──────── Supplied information ────────

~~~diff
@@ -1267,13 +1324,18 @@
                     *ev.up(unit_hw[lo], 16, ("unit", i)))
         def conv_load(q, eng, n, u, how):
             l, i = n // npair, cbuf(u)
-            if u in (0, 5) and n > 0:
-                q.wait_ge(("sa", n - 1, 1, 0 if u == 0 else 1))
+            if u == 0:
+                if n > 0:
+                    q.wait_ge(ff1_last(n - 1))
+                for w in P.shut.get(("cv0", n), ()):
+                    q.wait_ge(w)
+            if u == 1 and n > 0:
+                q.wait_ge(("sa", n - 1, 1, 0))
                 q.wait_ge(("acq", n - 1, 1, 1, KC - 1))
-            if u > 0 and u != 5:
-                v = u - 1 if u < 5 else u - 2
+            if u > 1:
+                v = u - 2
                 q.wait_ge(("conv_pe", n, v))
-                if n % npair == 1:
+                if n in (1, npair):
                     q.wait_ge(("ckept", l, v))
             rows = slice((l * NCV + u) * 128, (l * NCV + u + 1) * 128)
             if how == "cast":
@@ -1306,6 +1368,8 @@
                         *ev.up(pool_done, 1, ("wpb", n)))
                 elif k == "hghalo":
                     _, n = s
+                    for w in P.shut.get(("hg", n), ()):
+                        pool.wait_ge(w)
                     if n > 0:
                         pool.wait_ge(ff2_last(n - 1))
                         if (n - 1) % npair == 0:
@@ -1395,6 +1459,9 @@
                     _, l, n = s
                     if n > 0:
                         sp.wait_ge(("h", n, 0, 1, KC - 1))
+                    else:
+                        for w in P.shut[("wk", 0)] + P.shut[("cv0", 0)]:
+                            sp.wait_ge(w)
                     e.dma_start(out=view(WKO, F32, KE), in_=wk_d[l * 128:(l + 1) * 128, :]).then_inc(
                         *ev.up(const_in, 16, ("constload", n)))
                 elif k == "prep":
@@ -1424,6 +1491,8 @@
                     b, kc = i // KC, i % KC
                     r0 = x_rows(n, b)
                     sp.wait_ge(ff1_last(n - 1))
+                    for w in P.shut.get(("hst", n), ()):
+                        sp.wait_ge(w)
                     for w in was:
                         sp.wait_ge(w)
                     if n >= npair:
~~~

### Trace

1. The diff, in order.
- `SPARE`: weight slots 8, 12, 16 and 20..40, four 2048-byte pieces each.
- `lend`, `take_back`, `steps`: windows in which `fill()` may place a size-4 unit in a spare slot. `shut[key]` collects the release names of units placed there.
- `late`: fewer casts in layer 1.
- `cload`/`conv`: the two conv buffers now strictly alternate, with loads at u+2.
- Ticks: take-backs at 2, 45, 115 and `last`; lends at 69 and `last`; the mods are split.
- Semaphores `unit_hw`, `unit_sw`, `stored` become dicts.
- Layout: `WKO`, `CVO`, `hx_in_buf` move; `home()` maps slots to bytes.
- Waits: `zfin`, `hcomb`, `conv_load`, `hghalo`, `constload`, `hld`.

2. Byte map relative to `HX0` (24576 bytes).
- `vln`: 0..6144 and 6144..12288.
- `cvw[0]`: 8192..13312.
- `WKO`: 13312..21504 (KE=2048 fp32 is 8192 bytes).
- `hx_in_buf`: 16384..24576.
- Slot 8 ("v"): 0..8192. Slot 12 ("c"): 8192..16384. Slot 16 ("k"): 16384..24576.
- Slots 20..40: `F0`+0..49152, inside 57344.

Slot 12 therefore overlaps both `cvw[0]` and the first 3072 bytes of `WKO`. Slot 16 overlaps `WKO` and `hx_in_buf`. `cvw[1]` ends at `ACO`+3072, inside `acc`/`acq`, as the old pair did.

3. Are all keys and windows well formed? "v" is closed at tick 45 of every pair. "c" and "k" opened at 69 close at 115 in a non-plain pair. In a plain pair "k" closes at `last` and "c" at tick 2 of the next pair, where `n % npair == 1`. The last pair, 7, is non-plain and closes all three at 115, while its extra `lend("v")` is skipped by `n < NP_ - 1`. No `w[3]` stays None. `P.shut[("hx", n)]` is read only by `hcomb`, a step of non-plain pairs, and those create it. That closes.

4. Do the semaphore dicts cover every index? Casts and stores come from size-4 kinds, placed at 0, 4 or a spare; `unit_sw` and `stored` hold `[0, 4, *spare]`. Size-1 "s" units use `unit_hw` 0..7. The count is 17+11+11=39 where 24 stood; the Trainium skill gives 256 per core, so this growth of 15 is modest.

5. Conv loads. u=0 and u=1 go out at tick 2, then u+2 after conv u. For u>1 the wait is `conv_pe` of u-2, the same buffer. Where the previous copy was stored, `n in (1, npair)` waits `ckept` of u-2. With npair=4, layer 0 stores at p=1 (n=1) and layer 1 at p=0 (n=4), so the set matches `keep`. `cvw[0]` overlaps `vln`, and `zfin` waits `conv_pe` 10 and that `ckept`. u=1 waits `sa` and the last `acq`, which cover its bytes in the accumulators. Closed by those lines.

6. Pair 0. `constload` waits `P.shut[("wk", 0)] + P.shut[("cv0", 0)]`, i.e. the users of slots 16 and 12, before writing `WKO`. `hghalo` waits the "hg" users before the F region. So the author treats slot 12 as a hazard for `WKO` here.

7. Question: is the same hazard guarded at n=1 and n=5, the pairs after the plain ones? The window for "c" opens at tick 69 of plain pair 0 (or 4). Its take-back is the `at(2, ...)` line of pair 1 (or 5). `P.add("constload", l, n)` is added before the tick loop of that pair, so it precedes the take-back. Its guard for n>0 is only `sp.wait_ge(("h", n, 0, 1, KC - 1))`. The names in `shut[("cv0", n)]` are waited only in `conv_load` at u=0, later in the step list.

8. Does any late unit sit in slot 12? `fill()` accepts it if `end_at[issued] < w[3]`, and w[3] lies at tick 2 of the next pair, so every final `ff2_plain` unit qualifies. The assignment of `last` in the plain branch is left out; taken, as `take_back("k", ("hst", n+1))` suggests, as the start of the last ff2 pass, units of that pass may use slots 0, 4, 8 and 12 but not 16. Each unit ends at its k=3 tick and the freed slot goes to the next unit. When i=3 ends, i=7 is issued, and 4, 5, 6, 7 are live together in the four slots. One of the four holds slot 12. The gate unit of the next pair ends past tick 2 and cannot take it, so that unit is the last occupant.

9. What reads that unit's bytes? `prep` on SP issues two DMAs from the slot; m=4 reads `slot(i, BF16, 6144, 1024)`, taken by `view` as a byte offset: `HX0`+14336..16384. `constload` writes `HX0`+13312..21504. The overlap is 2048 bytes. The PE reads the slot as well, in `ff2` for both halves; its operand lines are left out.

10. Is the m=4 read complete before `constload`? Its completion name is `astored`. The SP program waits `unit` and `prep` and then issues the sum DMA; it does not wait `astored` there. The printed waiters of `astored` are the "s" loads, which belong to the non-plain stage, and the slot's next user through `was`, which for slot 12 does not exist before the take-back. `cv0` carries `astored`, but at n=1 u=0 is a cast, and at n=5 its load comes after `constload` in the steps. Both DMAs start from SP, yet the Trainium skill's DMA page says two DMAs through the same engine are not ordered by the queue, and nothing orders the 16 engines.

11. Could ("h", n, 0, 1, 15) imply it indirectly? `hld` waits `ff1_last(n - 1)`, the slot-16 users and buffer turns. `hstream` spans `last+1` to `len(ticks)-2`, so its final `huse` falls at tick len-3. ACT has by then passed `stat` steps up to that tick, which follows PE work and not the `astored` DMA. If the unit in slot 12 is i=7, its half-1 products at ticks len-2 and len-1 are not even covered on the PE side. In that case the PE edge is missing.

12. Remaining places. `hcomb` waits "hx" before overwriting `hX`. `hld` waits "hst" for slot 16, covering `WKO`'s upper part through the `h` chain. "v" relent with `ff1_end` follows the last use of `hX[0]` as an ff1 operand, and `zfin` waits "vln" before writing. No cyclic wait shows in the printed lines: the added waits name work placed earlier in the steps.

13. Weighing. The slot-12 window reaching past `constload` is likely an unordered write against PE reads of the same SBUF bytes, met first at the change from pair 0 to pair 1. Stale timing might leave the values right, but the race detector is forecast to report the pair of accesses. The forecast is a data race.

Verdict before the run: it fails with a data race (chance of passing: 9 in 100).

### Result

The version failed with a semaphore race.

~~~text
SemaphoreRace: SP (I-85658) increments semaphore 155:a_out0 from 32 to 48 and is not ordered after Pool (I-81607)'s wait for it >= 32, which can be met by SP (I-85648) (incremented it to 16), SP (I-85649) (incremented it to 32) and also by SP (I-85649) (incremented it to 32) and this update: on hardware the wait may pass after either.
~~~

────────

Copy every line from the records that holds the string "data".

Answer section |
13. Weighing. The slot-12 window reaching past `constload` is likely an unordered write against PE reads of the same SBUF bytes, met first at the change from pair 0 to pair 1. Stale timing might leave the values right, but the race detector is forecast to report the pair of accesses. The forecast is a data race.
Verdict before the run: it fails with a data race (chance of passing: 9 in 100).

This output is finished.